### [What you should do]
Scan the records below for the line containing "- Hunk 5: the" and the line containing "2. Semaphore arithmetic.". Copy both, plus every line between, exactly.

### [Exercise data]
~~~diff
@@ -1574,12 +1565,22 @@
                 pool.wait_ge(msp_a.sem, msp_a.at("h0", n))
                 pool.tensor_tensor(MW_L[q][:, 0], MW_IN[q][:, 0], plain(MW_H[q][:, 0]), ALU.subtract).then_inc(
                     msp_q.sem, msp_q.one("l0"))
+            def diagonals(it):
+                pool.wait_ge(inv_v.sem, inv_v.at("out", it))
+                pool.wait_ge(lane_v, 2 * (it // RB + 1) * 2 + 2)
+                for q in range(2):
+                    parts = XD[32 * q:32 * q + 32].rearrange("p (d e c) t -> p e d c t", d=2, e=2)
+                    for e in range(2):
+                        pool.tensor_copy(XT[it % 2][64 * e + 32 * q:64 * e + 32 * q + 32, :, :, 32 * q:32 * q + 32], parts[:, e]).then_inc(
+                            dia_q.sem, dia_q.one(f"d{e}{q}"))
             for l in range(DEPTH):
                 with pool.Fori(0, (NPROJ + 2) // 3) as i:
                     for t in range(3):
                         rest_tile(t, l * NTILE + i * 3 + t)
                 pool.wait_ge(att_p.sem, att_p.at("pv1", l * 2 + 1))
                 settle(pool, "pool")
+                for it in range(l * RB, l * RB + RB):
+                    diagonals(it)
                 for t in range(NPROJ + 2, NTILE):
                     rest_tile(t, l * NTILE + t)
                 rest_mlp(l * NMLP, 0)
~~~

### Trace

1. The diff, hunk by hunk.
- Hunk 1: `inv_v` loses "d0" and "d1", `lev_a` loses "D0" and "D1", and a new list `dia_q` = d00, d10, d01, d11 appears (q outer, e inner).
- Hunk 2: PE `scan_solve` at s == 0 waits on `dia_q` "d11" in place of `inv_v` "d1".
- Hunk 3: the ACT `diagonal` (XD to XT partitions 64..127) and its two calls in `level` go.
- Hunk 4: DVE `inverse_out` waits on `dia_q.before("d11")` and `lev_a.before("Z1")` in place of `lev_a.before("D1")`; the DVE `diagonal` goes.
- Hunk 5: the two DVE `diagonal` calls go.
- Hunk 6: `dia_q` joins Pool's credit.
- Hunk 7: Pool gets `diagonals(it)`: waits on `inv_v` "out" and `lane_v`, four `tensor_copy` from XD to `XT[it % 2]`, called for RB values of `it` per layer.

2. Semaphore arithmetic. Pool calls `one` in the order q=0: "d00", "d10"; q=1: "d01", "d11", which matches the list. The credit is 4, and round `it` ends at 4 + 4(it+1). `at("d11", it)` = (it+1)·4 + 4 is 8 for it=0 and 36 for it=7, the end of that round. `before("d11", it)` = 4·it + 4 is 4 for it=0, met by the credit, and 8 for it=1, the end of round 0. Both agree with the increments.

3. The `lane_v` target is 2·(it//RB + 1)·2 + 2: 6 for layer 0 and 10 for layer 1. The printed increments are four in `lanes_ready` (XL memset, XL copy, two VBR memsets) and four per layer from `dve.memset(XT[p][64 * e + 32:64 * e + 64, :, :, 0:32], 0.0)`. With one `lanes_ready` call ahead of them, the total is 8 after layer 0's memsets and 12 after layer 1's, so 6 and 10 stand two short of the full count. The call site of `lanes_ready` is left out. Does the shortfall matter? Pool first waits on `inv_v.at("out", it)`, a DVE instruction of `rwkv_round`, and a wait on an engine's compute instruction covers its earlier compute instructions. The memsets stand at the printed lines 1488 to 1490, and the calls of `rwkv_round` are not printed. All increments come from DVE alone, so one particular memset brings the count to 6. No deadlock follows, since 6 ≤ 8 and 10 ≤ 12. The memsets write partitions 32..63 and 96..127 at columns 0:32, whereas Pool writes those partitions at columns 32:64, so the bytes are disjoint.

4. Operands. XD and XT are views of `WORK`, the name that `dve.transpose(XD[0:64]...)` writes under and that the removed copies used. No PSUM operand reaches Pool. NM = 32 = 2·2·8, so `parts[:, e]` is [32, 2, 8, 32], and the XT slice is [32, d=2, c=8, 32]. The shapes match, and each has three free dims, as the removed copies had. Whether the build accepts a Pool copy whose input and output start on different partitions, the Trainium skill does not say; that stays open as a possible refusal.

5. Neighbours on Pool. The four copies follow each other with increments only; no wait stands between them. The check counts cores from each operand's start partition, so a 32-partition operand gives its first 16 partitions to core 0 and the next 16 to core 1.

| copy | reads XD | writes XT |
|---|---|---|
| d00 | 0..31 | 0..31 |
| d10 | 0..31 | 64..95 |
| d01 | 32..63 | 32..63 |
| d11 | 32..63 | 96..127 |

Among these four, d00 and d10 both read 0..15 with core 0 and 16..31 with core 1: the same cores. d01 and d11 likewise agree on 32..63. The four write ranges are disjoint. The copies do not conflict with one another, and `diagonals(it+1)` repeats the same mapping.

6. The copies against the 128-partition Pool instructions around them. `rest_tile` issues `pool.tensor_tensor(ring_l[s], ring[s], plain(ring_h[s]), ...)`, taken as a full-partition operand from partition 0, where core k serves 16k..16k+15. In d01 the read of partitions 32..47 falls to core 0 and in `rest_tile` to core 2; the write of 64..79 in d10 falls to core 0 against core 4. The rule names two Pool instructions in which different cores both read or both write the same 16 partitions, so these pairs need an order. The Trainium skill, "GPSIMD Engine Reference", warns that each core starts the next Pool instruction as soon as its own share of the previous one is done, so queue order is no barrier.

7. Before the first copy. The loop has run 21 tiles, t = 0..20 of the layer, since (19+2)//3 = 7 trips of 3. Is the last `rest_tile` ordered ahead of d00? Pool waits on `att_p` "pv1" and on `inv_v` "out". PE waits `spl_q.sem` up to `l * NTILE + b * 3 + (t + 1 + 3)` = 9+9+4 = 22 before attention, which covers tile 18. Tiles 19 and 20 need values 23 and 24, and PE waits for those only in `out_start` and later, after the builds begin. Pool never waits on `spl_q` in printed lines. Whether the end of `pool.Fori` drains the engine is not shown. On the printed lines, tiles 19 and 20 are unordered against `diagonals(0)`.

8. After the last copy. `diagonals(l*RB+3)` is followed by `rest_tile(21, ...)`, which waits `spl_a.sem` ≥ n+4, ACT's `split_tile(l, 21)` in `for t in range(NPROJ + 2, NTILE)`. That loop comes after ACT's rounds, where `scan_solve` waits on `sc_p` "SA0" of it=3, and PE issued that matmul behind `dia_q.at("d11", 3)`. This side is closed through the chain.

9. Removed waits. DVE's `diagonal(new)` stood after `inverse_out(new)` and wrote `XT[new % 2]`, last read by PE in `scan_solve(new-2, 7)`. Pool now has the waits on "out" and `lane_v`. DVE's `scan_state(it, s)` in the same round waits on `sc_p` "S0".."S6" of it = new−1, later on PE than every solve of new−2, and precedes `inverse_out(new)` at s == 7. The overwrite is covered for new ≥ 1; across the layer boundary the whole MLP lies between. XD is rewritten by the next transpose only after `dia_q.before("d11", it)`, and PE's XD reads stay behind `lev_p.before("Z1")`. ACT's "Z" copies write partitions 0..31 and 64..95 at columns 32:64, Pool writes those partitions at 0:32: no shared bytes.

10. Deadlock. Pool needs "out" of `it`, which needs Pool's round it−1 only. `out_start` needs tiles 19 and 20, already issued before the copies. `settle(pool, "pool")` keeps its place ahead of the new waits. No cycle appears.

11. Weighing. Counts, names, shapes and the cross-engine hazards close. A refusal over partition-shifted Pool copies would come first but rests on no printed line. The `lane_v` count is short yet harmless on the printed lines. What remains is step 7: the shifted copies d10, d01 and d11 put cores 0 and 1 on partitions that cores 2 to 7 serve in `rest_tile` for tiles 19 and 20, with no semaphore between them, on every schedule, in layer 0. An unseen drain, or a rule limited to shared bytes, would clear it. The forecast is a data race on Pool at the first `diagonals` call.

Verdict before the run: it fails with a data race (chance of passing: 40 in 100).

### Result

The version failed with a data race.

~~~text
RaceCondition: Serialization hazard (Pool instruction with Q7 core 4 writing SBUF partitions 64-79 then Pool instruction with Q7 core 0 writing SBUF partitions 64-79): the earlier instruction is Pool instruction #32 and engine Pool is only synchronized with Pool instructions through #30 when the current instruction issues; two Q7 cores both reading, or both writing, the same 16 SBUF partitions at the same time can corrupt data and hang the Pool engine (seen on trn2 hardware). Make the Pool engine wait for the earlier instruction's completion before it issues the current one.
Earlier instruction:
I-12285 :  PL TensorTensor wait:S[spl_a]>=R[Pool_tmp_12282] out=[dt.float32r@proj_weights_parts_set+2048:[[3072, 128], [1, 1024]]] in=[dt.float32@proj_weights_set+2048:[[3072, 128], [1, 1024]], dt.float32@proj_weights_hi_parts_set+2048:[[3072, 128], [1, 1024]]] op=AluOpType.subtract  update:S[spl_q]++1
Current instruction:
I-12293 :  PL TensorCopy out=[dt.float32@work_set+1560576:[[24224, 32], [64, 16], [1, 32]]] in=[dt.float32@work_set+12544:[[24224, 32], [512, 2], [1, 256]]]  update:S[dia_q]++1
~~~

--

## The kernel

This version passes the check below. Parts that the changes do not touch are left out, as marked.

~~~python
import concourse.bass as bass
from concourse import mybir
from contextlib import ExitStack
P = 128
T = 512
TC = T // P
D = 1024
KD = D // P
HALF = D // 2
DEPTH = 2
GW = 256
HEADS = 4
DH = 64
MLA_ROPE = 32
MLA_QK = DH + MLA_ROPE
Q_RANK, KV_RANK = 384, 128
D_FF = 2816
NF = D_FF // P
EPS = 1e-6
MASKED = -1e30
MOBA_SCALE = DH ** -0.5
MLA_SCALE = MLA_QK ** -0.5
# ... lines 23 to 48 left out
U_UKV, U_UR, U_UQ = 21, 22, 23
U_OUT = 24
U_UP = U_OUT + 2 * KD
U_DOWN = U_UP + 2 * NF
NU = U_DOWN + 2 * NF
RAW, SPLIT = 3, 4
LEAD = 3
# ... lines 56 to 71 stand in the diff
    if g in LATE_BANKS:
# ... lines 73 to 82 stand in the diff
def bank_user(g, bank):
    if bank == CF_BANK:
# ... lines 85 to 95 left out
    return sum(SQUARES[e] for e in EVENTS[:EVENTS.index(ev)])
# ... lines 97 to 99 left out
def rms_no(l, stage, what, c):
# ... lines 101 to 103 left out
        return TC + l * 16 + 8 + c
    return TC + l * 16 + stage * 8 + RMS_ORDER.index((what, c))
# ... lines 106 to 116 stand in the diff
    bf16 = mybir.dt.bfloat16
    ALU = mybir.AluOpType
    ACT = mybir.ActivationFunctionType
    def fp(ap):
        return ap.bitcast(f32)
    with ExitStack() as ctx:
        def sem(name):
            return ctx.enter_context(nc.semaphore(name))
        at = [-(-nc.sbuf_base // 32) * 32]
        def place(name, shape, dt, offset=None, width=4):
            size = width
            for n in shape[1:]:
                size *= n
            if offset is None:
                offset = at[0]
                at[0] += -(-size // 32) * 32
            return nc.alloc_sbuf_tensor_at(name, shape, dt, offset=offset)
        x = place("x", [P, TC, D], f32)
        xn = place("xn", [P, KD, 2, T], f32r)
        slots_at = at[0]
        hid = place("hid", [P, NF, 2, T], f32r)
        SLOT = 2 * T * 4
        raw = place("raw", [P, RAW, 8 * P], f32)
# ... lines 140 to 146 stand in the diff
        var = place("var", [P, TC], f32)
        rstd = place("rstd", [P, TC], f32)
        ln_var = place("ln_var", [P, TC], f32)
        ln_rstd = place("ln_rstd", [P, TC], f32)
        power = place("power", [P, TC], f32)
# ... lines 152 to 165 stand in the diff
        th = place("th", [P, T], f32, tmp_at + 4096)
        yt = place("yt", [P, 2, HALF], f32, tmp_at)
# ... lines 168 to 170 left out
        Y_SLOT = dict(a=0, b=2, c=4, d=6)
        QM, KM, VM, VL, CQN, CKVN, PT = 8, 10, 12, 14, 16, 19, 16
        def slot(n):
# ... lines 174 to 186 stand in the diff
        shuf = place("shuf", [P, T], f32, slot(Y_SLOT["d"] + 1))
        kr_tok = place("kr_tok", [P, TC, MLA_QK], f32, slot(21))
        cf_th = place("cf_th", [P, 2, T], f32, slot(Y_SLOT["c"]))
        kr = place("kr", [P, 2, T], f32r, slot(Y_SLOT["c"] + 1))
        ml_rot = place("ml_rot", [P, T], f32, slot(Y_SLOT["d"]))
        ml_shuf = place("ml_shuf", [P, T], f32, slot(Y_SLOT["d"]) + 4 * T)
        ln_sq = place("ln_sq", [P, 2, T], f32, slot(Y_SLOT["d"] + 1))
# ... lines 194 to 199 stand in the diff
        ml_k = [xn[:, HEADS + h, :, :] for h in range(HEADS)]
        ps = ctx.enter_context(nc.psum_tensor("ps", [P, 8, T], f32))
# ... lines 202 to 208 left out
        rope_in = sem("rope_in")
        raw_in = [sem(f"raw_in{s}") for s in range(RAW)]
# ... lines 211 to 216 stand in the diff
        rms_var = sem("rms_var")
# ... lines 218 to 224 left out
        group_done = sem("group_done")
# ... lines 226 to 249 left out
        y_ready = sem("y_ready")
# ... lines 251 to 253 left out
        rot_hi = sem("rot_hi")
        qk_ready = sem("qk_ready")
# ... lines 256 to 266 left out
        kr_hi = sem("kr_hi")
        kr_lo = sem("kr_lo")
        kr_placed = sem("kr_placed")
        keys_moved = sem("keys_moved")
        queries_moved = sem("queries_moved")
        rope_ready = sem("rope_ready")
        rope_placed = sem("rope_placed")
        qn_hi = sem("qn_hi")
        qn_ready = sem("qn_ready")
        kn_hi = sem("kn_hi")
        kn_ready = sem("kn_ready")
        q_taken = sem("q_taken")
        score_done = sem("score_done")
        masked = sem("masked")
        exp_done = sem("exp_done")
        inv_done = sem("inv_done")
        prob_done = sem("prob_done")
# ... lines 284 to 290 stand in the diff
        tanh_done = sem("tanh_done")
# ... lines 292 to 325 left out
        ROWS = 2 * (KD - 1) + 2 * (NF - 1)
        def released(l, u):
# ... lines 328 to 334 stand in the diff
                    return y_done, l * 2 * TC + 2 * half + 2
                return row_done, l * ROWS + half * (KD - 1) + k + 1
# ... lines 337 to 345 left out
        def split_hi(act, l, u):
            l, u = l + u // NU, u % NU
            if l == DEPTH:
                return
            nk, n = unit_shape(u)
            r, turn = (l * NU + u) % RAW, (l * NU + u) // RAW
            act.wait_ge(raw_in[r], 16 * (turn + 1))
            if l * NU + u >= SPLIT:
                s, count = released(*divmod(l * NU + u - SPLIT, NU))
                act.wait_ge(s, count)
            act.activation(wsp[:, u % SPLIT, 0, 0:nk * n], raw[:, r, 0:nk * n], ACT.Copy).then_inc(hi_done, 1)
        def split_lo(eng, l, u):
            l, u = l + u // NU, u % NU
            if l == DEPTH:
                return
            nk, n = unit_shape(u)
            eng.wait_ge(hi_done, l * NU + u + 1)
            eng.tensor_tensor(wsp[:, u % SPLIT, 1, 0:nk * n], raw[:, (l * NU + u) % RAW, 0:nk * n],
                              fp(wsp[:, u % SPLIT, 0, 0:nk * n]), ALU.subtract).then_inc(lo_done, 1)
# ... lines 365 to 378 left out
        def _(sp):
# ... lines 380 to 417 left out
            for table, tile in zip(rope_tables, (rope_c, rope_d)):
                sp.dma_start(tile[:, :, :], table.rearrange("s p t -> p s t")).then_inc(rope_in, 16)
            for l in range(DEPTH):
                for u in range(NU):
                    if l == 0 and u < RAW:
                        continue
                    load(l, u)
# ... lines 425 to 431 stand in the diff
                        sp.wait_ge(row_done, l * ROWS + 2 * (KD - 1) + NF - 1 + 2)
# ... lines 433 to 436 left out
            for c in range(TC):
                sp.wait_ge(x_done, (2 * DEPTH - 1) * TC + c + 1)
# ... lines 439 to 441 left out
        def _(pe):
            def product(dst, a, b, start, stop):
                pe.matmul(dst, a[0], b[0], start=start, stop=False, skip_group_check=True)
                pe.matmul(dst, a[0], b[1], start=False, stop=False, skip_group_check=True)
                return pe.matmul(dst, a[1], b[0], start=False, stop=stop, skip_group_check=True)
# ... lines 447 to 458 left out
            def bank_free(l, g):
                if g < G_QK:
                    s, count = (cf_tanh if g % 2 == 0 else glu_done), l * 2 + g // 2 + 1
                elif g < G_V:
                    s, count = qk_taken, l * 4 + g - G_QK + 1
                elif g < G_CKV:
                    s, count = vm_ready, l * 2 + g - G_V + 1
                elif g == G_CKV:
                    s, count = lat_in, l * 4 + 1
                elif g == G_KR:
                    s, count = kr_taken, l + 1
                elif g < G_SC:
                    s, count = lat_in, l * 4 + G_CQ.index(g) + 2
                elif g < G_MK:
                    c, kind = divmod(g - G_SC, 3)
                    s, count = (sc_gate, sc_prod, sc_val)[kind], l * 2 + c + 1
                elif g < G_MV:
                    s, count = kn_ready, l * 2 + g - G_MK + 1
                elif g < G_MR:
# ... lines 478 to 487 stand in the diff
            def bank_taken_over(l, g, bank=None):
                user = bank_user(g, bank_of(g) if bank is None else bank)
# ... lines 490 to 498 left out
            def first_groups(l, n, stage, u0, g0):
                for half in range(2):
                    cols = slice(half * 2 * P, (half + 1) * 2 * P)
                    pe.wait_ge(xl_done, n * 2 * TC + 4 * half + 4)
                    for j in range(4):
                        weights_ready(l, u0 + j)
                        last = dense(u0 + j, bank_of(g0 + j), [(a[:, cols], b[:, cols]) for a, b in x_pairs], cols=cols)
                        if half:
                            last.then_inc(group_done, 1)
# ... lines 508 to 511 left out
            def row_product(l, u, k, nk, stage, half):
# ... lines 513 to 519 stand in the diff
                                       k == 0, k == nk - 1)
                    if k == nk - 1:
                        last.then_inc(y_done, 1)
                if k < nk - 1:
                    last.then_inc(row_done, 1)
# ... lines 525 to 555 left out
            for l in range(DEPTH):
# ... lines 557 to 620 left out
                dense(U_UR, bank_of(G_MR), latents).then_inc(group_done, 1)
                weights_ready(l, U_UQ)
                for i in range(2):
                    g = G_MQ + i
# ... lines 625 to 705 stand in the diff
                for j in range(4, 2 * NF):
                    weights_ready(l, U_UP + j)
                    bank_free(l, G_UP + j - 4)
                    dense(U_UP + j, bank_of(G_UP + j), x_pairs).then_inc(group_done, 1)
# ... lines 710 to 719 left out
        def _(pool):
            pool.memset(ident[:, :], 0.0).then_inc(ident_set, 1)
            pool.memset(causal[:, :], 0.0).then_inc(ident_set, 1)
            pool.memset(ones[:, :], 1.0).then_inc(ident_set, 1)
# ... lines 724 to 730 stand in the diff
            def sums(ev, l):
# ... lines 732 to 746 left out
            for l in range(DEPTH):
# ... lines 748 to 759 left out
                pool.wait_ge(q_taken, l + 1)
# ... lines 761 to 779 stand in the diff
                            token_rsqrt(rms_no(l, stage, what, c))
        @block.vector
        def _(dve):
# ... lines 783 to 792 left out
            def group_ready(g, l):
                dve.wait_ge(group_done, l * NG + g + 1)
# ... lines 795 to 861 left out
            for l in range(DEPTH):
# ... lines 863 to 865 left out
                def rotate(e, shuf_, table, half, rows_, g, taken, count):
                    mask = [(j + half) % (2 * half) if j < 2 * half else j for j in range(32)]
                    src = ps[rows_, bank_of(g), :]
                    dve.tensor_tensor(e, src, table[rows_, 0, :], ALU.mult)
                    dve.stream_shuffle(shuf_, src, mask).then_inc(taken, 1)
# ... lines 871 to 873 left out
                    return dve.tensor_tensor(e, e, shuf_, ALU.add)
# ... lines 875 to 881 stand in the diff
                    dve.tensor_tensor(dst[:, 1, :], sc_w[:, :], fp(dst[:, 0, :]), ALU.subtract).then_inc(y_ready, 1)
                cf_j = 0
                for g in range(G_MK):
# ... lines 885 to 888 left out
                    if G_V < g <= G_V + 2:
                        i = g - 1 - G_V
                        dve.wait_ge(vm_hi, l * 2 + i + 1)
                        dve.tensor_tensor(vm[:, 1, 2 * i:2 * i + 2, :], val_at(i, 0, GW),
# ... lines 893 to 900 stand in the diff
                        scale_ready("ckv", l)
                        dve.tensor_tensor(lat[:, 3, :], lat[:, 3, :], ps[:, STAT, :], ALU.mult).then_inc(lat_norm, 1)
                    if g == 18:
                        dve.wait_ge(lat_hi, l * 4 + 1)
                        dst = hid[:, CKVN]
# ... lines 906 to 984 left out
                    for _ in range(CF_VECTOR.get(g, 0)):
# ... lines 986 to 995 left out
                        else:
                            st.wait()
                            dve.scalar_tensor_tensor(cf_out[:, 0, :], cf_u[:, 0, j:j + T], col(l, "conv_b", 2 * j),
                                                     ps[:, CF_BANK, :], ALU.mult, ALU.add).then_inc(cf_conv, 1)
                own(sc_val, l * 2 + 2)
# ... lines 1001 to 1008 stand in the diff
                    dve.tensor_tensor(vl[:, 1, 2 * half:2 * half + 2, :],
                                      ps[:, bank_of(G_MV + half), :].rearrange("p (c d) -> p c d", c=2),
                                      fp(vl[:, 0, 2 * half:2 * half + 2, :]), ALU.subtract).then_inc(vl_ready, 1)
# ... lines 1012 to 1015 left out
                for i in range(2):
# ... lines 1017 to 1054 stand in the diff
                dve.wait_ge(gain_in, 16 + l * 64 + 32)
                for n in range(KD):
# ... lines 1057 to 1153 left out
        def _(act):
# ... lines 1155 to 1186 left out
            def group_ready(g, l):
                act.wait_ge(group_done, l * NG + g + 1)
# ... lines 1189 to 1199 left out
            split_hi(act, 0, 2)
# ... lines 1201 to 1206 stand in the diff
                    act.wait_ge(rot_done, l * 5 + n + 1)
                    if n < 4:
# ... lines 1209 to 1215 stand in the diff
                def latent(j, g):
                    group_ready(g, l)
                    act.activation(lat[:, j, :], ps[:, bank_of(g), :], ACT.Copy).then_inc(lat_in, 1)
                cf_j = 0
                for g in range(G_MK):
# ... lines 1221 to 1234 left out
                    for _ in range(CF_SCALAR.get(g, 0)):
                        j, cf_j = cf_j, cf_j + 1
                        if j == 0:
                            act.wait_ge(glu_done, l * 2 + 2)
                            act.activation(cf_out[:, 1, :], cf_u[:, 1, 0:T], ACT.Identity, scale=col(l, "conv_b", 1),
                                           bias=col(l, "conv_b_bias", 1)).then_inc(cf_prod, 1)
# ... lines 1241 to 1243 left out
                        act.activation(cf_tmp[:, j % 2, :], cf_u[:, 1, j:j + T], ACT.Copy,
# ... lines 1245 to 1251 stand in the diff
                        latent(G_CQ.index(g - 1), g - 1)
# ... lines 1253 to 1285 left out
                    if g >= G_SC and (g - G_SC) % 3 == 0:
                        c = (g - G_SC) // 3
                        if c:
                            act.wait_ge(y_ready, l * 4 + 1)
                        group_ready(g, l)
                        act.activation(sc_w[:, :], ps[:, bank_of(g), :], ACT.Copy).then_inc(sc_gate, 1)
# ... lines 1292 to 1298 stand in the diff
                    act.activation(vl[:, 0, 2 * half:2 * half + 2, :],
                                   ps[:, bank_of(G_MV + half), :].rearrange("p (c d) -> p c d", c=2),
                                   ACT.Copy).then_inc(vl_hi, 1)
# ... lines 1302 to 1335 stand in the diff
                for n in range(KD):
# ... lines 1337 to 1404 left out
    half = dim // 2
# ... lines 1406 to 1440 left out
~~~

...

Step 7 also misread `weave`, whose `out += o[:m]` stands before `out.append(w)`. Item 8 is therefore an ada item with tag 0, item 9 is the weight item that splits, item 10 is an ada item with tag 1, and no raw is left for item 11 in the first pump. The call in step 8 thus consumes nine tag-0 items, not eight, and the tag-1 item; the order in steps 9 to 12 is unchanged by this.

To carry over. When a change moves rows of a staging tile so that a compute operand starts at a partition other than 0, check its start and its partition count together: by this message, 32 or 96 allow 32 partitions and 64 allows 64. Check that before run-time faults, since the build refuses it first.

### [Task output]
- Hunk 5: the two DVE `diagonal` calls go.
- Hunk 6: `dia_q` joins Pool's credit.
- Hunk 7: Pool gets `diagonals(it)`: waits on `inv_v` "out" and `lane_v`, four `tensor_copy` from XD to `XT[it % 2]`, called for RB values of `it` per layer.

2. Semaphore arithmetic. Pool calls `one` in the order q=0: "d00", "d10"; q=1: "d01", "d11", which matches the list. The credit is 4, and round `it` ends at 4 + 4(it+1). `at("d11", it)` = (it+1)·4 + 4 is 8 for it=0 and 36 for it=7, the end of that round. `before("d11", it)` = 4·it + 4 is 4 for it=0, met by the credit, and 8 for it=1, the end of round 0. Both agree with the increments.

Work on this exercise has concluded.